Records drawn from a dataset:

_____

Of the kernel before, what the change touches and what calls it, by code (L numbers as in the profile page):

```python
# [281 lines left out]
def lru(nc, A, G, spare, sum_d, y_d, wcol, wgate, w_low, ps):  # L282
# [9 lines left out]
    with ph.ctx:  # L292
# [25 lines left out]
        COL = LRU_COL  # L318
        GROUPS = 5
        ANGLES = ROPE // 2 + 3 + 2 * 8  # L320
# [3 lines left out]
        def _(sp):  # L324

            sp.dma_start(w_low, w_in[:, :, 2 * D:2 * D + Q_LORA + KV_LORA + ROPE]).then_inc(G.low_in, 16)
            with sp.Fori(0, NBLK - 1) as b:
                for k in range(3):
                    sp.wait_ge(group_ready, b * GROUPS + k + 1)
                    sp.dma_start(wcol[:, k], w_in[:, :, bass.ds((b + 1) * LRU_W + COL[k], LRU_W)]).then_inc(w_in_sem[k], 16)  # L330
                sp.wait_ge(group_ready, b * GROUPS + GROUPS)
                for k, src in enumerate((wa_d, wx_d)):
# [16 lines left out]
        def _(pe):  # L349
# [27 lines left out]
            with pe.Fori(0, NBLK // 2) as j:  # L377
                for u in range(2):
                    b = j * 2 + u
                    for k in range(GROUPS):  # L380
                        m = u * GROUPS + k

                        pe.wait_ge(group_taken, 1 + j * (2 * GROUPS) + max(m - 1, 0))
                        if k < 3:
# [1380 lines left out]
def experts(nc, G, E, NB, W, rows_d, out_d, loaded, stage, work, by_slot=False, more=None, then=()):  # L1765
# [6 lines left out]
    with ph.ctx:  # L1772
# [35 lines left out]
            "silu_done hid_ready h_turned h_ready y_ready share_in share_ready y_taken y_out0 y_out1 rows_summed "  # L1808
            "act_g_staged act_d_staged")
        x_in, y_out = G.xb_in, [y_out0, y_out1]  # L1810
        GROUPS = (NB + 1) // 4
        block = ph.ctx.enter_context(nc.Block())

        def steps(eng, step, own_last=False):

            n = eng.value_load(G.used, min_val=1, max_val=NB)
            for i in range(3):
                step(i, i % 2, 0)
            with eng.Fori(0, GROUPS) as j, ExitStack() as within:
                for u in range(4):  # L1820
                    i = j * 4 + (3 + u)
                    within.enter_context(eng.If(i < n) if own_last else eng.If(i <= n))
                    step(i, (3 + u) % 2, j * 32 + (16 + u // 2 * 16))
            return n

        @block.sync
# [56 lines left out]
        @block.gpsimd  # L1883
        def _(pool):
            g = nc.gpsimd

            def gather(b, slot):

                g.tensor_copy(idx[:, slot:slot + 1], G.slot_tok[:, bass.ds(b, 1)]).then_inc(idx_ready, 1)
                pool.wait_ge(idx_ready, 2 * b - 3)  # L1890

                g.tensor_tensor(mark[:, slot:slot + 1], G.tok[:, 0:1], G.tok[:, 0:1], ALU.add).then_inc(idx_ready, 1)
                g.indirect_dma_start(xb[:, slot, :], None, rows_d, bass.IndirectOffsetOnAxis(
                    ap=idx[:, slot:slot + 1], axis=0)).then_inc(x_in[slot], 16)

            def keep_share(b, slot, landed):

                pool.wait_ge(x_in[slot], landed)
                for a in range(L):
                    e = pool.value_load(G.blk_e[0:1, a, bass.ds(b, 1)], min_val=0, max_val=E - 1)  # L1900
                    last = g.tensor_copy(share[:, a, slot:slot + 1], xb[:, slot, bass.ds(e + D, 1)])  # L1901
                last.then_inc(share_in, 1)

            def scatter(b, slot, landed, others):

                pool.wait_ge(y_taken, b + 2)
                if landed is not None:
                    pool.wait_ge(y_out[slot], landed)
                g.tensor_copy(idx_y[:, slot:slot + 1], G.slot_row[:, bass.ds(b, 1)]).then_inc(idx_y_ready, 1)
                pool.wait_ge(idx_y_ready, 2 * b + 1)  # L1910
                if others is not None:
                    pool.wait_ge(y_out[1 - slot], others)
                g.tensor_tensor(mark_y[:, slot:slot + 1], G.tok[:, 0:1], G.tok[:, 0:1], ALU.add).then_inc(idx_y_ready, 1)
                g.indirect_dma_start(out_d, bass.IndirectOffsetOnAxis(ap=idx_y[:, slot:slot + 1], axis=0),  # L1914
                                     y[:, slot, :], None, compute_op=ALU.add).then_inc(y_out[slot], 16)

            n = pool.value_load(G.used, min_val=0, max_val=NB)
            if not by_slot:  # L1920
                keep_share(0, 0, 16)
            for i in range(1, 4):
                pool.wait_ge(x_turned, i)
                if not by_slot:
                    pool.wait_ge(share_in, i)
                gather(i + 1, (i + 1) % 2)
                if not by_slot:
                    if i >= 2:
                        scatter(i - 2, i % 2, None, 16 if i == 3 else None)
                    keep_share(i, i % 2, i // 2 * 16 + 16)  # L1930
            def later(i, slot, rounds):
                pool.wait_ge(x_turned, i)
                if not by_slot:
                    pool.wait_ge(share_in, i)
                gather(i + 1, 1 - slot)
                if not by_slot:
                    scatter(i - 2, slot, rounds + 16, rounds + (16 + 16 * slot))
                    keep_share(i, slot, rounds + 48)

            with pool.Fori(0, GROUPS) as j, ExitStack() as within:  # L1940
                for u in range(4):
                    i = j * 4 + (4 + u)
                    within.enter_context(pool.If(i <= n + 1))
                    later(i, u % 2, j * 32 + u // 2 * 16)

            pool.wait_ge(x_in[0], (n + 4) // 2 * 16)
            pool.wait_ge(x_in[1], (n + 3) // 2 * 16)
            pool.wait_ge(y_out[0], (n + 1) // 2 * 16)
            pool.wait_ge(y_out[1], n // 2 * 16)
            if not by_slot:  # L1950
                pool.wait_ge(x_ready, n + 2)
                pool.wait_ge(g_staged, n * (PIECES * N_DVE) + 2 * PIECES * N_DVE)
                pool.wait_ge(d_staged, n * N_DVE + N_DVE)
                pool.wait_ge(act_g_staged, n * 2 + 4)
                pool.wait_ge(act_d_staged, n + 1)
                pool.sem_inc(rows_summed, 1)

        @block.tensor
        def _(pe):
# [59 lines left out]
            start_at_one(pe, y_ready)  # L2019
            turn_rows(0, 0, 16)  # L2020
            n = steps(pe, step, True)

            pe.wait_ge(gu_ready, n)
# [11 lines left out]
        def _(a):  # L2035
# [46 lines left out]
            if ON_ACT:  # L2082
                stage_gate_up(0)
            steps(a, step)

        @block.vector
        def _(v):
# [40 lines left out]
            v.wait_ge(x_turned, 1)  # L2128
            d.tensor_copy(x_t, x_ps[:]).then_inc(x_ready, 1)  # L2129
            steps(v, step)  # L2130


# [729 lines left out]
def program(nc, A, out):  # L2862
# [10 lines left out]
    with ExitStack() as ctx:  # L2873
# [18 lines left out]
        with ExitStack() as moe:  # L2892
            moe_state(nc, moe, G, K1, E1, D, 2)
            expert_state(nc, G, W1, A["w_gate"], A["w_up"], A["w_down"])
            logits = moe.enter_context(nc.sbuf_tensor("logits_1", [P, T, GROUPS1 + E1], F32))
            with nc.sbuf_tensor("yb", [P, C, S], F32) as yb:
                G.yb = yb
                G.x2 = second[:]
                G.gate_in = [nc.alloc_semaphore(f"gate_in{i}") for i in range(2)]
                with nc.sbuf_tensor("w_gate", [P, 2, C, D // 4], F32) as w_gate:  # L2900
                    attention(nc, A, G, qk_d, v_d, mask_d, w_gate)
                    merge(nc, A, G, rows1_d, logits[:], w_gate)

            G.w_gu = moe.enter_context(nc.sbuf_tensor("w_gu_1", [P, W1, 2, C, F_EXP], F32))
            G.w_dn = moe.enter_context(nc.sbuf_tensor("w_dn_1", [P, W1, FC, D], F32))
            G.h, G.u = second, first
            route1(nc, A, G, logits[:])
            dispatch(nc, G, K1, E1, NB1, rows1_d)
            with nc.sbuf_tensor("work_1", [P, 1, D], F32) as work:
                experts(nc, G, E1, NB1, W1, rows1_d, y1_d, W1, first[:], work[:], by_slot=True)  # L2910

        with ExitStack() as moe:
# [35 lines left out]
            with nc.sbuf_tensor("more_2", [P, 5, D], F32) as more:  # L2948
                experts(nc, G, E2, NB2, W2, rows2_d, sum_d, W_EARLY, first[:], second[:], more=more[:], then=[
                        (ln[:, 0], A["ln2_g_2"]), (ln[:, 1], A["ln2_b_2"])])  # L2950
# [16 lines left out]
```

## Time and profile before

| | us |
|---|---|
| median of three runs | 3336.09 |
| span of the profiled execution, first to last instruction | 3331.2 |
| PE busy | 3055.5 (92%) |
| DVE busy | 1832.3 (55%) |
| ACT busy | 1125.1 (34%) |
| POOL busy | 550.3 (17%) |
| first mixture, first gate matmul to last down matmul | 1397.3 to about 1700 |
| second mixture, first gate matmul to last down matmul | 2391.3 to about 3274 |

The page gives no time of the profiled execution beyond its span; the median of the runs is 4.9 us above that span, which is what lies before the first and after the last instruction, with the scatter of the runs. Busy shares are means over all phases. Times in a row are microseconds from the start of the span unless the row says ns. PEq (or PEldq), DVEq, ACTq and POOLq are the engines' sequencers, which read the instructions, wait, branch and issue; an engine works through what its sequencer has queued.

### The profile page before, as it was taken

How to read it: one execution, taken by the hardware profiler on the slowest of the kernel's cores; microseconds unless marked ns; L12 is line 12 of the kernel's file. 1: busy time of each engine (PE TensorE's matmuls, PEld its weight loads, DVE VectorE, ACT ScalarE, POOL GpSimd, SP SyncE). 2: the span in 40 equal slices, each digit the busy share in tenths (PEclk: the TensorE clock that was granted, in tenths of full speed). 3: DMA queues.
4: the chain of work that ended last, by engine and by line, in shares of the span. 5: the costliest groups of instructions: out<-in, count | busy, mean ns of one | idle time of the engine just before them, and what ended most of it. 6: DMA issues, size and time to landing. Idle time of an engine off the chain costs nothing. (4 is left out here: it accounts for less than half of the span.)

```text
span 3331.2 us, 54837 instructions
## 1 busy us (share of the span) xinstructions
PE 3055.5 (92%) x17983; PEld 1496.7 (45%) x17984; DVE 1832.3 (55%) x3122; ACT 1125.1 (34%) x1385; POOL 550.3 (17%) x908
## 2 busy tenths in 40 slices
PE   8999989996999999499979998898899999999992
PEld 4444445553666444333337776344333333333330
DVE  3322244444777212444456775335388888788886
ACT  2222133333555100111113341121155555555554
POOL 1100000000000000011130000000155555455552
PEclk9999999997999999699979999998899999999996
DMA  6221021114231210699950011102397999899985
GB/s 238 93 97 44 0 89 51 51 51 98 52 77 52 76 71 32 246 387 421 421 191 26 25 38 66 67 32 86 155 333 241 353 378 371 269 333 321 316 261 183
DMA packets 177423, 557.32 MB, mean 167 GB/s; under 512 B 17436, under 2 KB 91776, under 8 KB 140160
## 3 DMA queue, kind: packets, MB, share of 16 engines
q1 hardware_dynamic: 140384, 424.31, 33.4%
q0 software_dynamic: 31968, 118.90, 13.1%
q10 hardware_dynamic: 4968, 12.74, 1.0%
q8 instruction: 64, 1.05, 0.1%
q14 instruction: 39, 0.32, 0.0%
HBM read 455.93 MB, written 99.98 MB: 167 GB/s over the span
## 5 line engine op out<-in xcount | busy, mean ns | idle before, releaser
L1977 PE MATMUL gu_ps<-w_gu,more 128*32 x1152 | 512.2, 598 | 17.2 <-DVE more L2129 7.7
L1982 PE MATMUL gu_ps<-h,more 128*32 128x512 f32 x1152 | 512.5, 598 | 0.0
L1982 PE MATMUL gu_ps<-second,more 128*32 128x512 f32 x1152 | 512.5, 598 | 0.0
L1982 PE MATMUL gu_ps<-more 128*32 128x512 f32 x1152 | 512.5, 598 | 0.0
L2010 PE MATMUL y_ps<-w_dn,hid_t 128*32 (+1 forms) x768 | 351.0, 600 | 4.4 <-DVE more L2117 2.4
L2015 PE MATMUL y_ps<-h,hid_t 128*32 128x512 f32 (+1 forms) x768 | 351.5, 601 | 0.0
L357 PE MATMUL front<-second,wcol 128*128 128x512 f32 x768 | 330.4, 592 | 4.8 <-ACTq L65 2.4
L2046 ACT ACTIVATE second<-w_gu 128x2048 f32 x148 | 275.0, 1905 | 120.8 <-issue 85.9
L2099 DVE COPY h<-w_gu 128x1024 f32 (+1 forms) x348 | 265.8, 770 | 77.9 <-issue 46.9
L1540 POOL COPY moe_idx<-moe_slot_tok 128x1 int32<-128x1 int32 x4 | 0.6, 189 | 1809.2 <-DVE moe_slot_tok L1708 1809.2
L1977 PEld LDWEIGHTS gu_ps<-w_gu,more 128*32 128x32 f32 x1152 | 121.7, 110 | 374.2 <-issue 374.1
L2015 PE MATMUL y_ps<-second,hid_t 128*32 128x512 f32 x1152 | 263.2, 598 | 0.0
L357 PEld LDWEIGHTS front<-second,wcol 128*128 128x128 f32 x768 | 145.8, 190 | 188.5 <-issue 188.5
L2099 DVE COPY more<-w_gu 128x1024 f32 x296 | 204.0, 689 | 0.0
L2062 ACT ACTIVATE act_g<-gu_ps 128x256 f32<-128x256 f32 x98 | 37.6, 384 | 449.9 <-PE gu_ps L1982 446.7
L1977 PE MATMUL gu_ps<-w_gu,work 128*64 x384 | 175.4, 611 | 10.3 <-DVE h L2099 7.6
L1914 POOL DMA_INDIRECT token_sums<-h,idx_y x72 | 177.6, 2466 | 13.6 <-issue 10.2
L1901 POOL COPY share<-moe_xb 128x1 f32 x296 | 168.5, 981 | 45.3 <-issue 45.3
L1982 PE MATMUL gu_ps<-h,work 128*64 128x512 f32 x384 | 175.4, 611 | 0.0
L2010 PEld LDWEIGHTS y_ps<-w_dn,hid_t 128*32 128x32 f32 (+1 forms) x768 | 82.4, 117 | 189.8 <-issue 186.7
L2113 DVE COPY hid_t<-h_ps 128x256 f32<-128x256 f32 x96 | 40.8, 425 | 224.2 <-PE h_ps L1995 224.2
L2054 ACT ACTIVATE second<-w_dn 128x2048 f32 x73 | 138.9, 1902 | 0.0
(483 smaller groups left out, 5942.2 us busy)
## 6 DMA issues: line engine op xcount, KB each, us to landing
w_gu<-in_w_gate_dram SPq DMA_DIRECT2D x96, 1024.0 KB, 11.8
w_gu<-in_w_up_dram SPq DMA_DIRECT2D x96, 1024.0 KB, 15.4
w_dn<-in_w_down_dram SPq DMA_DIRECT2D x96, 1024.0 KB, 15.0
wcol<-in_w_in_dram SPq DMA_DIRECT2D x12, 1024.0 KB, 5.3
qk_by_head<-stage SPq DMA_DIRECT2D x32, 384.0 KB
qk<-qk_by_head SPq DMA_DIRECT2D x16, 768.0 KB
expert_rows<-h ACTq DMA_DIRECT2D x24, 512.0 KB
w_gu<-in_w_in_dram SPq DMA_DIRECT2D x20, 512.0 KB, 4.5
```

_____

**REQUIREMENT**
Look through the entries for the string "block". Every line that has it belongs in the answer.

**TASK ANSWER**
        block = ph.ctx.enter_context(nc.Block())
        @block.sync
        @block.gpsimd  # L1883
        @block.tensor
        @block.vector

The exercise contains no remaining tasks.